EXERCISE
Only lines containing the string "prediction" belong in the answer; copy all of them from the entries.

DATA FOR PROCESSING
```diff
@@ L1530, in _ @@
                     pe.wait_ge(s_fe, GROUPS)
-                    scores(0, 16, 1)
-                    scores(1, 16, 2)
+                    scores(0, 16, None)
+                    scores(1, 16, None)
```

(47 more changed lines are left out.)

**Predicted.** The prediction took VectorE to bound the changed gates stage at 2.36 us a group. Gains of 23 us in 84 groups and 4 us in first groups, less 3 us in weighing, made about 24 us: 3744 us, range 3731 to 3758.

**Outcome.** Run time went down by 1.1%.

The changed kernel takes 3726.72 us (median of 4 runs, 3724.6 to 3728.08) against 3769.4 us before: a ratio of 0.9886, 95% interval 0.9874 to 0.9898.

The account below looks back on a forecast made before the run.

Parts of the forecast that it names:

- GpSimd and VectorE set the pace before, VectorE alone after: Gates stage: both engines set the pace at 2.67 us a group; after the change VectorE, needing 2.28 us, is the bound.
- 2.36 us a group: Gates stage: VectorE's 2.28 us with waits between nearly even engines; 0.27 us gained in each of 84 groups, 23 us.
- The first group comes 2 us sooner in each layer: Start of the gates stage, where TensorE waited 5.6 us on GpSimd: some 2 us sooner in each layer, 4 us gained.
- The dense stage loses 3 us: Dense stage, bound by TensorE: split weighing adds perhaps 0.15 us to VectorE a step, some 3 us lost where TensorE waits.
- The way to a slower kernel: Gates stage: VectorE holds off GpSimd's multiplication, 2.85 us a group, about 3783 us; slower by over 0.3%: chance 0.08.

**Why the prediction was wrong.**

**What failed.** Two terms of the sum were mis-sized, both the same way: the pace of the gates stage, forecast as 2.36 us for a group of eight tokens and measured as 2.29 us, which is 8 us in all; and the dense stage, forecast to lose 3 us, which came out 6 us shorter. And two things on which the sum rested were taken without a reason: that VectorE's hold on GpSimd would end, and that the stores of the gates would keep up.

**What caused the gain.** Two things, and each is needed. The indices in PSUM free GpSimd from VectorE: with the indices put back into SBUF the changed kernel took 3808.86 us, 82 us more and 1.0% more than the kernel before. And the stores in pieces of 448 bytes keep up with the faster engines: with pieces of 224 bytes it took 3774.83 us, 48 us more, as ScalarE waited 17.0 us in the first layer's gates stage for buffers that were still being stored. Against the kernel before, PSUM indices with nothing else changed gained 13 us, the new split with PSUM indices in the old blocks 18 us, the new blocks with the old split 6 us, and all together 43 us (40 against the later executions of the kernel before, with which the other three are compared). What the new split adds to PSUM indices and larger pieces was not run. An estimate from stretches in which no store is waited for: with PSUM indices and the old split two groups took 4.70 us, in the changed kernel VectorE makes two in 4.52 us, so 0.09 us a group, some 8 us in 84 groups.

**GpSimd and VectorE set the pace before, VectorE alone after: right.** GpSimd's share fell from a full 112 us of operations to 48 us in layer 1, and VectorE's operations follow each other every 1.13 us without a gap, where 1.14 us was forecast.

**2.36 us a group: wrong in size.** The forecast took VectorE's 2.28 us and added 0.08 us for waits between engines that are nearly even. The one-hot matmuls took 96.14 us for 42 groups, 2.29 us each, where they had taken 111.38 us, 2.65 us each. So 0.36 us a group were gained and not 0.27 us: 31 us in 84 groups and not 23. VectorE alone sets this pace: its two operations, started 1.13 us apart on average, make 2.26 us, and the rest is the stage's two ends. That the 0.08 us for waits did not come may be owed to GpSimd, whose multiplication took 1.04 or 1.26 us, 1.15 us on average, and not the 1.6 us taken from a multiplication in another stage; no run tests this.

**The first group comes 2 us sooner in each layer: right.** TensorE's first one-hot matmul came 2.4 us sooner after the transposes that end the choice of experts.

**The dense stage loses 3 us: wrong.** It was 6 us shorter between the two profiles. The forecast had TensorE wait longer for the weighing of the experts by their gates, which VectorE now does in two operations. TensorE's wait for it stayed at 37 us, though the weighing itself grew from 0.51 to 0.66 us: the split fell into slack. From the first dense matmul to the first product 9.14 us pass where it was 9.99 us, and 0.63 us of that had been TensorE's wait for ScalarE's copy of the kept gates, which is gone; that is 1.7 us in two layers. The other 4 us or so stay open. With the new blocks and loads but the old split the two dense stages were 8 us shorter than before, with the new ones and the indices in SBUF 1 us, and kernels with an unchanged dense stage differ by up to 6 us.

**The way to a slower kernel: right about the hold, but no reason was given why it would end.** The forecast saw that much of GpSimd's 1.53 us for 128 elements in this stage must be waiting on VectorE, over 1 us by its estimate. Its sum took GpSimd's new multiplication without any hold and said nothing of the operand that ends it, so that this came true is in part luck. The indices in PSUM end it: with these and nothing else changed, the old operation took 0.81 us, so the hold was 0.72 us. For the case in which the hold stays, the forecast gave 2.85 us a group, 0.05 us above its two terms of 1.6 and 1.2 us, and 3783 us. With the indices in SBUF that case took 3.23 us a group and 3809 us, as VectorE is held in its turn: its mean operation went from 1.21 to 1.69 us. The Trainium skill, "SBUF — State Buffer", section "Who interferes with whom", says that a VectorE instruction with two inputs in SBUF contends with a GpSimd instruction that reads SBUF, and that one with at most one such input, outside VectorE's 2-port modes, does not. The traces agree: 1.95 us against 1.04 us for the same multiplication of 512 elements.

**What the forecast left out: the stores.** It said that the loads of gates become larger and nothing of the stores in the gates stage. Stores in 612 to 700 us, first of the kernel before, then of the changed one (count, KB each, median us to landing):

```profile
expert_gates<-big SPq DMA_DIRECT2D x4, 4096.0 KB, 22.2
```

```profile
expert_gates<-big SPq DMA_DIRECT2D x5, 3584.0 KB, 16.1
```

REPLY
**Predicted.** The prediction took VectorE to bound the changed gates stage at 2.36 us a group. Gains of 23 us in 84 groups and 4 us in first groups, less 3 us in weighing, made about 24 us: 3744 us, range 3731 to 3758.
**Why the prediction was wrong.**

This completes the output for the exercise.